__ACTION ITEM__. Retype the records exactly.

******

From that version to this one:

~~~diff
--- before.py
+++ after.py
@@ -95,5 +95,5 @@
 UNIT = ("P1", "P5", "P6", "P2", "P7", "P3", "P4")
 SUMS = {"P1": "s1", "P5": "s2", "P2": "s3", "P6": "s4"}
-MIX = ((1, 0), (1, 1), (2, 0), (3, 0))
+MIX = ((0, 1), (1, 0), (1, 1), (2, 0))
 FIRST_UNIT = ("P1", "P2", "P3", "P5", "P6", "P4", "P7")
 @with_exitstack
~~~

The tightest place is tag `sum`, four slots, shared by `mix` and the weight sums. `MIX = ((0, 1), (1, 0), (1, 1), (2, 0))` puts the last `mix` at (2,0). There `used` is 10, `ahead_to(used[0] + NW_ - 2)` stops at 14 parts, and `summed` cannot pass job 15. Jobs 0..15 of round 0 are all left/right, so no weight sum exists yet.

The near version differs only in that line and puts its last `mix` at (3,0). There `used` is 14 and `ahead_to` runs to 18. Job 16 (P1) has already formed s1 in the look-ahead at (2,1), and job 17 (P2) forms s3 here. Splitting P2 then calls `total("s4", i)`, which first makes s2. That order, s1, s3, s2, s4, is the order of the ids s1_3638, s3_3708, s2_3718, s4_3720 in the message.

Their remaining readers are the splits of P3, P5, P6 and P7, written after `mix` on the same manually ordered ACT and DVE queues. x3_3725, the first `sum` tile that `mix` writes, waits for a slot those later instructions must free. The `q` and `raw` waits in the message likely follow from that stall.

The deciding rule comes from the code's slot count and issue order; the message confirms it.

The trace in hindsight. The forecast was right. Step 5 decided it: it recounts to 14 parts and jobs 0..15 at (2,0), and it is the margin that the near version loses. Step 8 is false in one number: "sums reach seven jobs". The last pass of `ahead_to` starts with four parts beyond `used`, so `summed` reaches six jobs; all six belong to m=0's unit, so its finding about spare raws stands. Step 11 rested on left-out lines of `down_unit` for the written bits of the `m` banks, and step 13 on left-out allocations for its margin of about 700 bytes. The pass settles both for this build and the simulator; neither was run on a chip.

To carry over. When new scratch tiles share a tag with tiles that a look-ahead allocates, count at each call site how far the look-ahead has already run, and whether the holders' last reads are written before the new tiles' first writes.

******

__FINISHED TASK__.
From that version to this one:

~~~diff
--- before.py
+++ after.py
@@ -95,5 +95,5 @@
 UNIT = ("P1", "P5", "P6", "P2", "P7", "P3", "P4")
 SUMS = {"P1": "s1", "P5": "s2", "P2": "s3", "P6": "s4"}
-MIX = ((1, 0), (1, 1), (2, 0), (3, 0))
+MIX = ((0, 1), (1, 0), (1, 1), (2, 0))
 FIRST_UNIT = ("P1", "P2", "P3", "P5", "P6", "P4", "P7")
 @with_exitstack
~~~

The tightest place is tag `sum`, four slots, shared by `mix` and the weight sums. `MIX = ((0, 1), (1, 0), (1, 1), (2, 0))` puts the last `mix` at (2,0). There `used` is 10, `ahead_to(used[0] + NW_ - 2)` stops at 14 parts, and `summed` cannot pass job 15. Jobs 0..15 of round 0 are all left/right, so no weight sum exists yet.

The near version differs only in that line and puts its last `mix` at (3,0). There `used` is 14 and `ahead_to` runs to 18. Job 16 (P1) has already formed s1 in the look-ahead at (2,1), and job 17 (P2) forms s3 here. Splitting P2 then calls `total("s4", i)`, which first makes s2. That order, s1, s3, s2, s4, is the order of the ids s1_3638, s3_3708, s2_3718, s4_3720 in the message.

Their remaining readers are the splits of P3, P5, P6 and P7, written after `mix` on the same manually ordered ACT and DVE queues. x3_3725, the first `sum` tile that `mix` writes, waits for a slot those later instructions must free. The `q` and `raw` waits in the message likely follow from that stall.

The deciding rule comes from the code's slot count and issue order; the message confirms it.

The trace in hindsight. The forecast was right. Step 5 decided it: it recounts to 14 parts and jobs 0..15 at (2,0), and it is the margin that the near version loses. Step 8 is false in one number: "sums reach seven jobs". The last pass of `ahead_to` starts with four parts beyond `used`, so `summed` reaches six jobs; all six belong to m=0's unit, so its finding about spare raws stands. Step 11 rested on left-out lines of `down_unit` for the written bits of the `m` banks, and step 13 on left-out allocations for its margin of about 700 bytes. The pass settles both for this build and the simulator; neither was run on a chip.

To carry over. When new scratch tiles share a tag with tiles that a look-ahead allocates, count at each call site how far the look-ahead has already run, and whether the holders' last reads are written before the new tiles' first writes.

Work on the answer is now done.